• _Task description_: The entries below contain a line with "GMLP_GROUP_DIM = 64" and a line with "N_GROUPS = 4". Retype exactly everything from the first down to the second, both included, and nothing else.

• _Provided data_:
=====

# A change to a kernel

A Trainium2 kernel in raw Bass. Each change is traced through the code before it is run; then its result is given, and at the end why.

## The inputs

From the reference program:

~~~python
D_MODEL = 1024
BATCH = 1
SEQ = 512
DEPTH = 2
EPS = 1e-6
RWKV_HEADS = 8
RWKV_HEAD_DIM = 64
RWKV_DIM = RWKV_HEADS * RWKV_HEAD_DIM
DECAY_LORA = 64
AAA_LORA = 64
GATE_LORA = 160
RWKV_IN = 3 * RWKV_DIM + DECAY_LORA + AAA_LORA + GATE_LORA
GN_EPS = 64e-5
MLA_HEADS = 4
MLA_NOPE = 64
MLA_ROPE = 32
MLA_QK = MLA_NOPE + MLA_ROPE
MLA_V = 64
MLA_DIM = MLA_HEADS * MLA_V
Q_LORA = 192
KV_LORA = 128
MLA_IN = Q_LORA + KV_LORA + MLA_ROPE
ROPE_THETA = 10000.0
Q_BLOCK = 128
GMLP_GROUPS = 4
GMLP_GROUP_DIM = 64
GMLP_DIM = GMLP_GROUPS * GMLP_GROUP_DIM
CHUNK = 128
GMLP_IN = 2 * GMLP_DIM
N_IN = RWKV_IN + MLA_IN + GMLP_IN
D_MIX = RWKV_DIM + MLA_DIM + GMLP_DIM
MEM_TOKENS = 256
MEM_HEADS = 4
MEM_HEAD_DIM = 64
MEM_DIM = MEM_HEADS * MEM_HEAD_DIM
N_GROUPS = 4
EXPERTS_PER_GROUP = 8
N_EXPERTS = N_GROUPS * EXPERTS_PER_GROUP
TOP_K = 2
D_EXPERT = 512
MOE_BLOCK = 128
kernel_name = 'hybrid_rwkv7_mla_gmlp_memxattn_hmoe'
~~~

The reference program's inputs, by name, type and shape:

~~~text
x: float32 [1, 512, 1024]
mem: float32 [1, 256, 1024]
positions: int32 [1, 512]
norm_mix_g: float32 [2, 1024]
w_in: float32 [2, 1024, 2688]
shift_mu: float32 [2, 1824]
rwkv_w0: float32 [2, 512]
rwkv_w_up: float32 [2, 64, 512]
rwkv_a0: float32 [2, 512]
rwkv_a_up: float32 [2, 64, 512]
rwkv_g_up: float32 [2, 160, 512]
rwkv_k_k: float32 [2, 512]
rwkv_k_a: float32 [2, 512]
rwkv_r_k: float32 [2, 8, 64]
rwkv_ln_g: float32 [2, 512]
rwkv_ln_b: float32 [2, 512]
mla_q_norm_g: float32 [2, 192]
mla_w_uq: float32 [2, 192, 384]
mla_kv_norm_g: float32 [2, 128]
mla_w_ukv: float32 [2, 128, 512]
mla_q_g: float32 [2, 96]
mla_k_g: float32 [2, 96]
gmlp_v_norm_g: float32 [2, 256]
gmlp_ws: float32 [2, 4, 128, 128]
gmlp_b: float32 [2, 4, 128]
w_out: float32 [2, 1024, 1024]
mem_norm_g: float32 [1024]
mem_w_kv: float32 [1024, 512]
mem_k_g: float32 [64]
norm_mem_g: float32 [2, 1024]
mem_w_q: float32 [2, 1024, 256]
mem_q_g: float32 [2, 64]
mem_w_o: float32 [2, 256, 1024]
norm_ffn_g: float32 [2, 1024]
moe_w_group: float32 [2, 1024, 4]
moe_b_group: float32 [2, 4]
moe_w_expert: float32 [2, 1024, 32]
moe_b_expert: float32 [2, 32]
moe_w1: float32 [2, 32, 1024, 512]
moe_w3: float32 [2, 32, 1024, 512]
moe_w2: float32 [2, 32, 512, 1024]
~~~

=====

• _Reply to the exercise_:
GMLP_GROUP_DIM = 64
GMLP_DIM = GMLP_GROUPS * GMLP_GROUP_DIM
CHUNK = 128
GMLP_IN = 2 * GMLP_DIM
N_IN = RWKV_IN + MLA_IN + GMLP_IN
D_MIX = RWKV_DIM + MLA_DIM + GMLP_DIM
MEM_TOKENS = 256
MEM_HEADS = 4
MEM_HEAD_DIM = 64
MEM_DIM = MEM_HEADS * MEM_HEAD_DIM
N_GROUPS = 4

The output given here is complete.